About this exercise: Return all of the entries below exactly as they are given.

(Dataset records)

--- --- ---

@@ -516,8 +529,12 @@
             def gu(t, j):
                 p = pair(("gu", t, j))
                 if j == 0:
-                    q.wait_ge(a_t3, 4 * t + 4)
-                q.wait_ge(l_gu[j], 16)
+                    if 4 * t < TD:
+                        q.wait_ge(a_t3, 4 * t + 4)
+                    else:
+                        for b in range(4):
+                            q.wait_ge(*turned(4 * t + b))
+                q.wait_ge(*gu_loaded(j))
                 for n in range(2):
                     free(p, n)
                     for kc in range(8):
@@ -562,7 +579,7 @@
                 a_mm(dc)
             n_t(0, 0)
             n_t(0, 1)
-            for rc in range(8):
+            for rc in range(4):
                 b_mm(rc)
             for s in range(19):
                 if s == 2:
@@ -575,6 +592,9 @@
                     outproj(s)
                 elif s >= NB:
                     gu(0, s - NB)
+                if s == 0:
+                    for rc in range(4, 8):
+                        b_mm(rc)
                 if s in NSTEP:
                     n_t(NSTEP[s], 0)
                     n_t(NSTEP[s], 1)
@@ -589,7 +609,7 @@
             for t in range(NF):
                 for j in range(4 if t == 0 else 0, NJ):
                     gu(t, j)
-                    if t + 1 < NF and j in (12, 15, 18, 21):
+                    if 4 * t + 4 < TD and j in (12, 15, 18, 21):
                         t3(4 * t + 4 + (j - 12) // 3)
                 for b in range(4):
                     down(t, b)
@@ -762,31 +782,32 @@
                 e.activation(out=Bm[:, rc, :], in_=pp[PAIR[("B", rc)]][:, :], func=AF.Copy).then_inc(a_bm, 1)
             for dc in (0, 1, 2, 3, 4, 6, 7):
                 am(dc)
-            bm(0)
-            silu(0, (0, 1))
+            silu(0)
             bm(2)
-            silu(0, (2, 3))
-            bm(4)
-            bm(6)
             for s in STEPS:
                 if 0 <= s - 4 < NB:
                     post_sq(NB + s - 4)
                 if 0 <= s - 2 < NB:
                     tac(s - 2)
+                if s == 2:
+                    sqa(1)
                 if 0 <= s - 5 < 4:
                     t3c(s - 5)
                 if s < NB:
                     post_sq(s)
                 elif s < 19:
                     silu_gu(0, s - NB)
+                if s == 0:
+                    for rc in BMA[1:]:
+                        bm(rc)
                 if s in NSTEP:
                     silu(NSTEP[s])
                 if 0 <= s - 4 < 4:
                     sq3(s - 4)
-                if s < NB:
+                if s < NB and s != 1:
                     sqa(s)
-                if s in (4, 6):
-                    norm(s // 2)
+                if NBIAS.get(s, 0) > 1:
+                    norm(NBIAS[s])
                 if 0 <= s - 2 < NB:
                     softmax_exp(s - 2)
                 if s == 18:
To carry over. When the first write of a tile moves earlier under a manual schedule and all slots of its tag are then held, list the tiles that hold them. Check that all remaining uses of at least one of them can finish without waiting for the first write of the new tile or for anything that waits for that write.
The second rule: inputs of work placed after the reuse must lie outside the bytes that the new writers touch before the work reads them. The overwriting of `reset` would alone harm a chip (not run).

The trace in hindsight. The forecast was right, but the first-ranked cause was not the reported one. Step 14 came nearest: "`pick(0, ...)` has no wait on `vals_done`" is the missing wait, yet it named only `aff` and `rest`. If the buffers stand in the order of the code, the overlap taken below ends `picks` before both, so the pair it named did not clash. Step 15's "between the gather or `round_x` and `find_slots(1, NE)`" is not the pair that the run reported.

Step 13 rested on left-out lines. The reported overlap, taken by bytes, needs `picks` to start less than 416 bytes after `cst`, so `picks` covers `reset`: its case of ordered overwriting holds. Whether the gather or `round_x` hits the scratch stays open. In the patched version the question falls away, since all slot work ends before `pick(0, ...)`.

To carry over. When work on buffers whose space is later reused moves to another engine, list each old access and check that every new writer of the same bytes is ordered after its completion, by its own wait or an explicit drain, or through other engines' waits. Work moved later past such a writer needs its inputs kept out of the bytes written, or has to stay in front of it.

--- --- ---

Your solution:
@@ -516,8 +529,12 @@
             def gu(t, j):
                 p = pair(("gu", t, j))
                 if j == 0:
-                    q.wait_ge(a_t3, 4 * t + 4)
-                q.wait_ge(l_gu[j], 16)
+                    if 4 * t < TD:
+                        q.wait_ge(a_t3, 4 * t + 4)
+                    else:
+                        for b in range(4):
+                            q.wait_ge(*turned(4 * t + b))
+                q.wait_ge(*gu_loaded(j))
                 for n in range(2):
                     free(p, n)
                     for kc in range(8):
@@ -562,7 +579,7 @@
                 a_mm(dc)
             n_t(0, 0)
             n_t(0, 1)
-            for rc in range(8):
+            for rc in range(4):
                 b_mm(rc)
             for s in range(19):
                 if s == 2:
@@ -575,6 +592,9 @@
                     outproj(s)
                 elif s >= NB:
                     gu(0, s - NB)
+                if s == 0:
+                    for rc in range(4, 8):
+                        b_mm(rc)
                 if s in NSTEP:
                     n_t(NSTEP[s], 0)
                     n_t(NSTEP[s], 1)
@@ -589,7 +609,7 @@
             for t in range(NF):
                 for j in range(4 if t == 0 else 0, NJ):
                     gu(t, j)
-                    if t + 1 < NF and j in (12, 15, 18, 21):
+                    if 4 * t + 4 < TD and j in (12, 15, 18, 21):
                         t3(4 * t + 4 + (j - 12) // 3)
                 for b in range(4):
                     down(t, b)
@@ -762,31 +782,32 @@
                 e.activation(out=Bm[:, rc, :], in_=pp[PAIR[("B", rc)]][:, :], func=AF.Copy).then_inc(a_bm, 1)
             for dc in (0, 1, 2, 3, 4, 6, 7):
                 am(dc)
-            bm(0)
-            silu(0, (0, 1))
+            silu(0)
             bm(2)
-            silu(0, (2, 3))
-            bm(4)
-            bm(6)
             for s in STEPS:
                 if 0 <= s - 4 < NB:
                     post_sq(NB + s - 4)
                 if 0 <= s - 2 < NB:
                     tac(s - 2)
+                if s == 2:
+                    sqa(1)
                 if 0 <= s - 5 < 4:
                     t3c(s - 5)
                 if s < NB:
                     post_sq(s)
                 elif s < 19:
                     silu_gu(0, s - NB)
+                if s == 0:
+                    for rc in BMA[1:]:
+                        bm(rc)
                 if s in NSTEP:
                     silu(NSTEP[s])
                 if 0 <= s - 4 < 4:
                     sq3(s - 4)
-                if s < NB:
+                if s < NB and s != 1:
                     sqa(s)
-                if s in (4, 6):
-                    norm(s // 2)
+                if NBIAS.get(s, 0) > 1:
+                    norm(NBIAS[s])
                 if 0 <= s - 2 < NB:
                     softmax_exp(s - 2)
                 if s == 18:
To carry over. When the first write of a tile moves earlier under a manual schedule and all slots of its tag are then held, list the tiles that hold them. Check that all remaining uses of at least one of them can finish without waiting for the first write of the new tile or for anything that waits for that write.
The second rule: inputs of work placed after the reuse must lie outside the bytes that the new writers touch before the work reads them. The overwriting of `reset` would alone harm a chip (not run).

The trace in hindsight. The forecast was right, but the first-ranked cause was not the reported one. Step 14 came nearest: "`pick(0, ...)` has no wait on `vals_done`" is the missing wait, yet it named only `aff` and `rest`. If the buffers stand in the order of the code, the overlap taken below ends `picks` before both, so the pair it named did not clash. Step 15's "between the gather or `round_x` and `find_slots(1, NE)`" is not the pair that the run reported.

Step 13 rested on left-out lines. The reported overlap, taken by bytes, needs `picks` to start less than 416 bytes after `cst`, so `picks` covers `reset`: its case of ordered overwriting holds. Whether the gather or `round_x` hits the scratch stays open. In the patched version the question falls away, since all slot work ends before `pick(0, ...)`.

To carry over. When work on buffers whose space is later reused moves to another engine, list each old access and check that every new writer of the same bytes is ordered after its completion, by its own wait or an explicit drain, or through other engines' waits. Work moved later past such a writer needs its inputs kept out of the bytes written, or has to stay in front of it.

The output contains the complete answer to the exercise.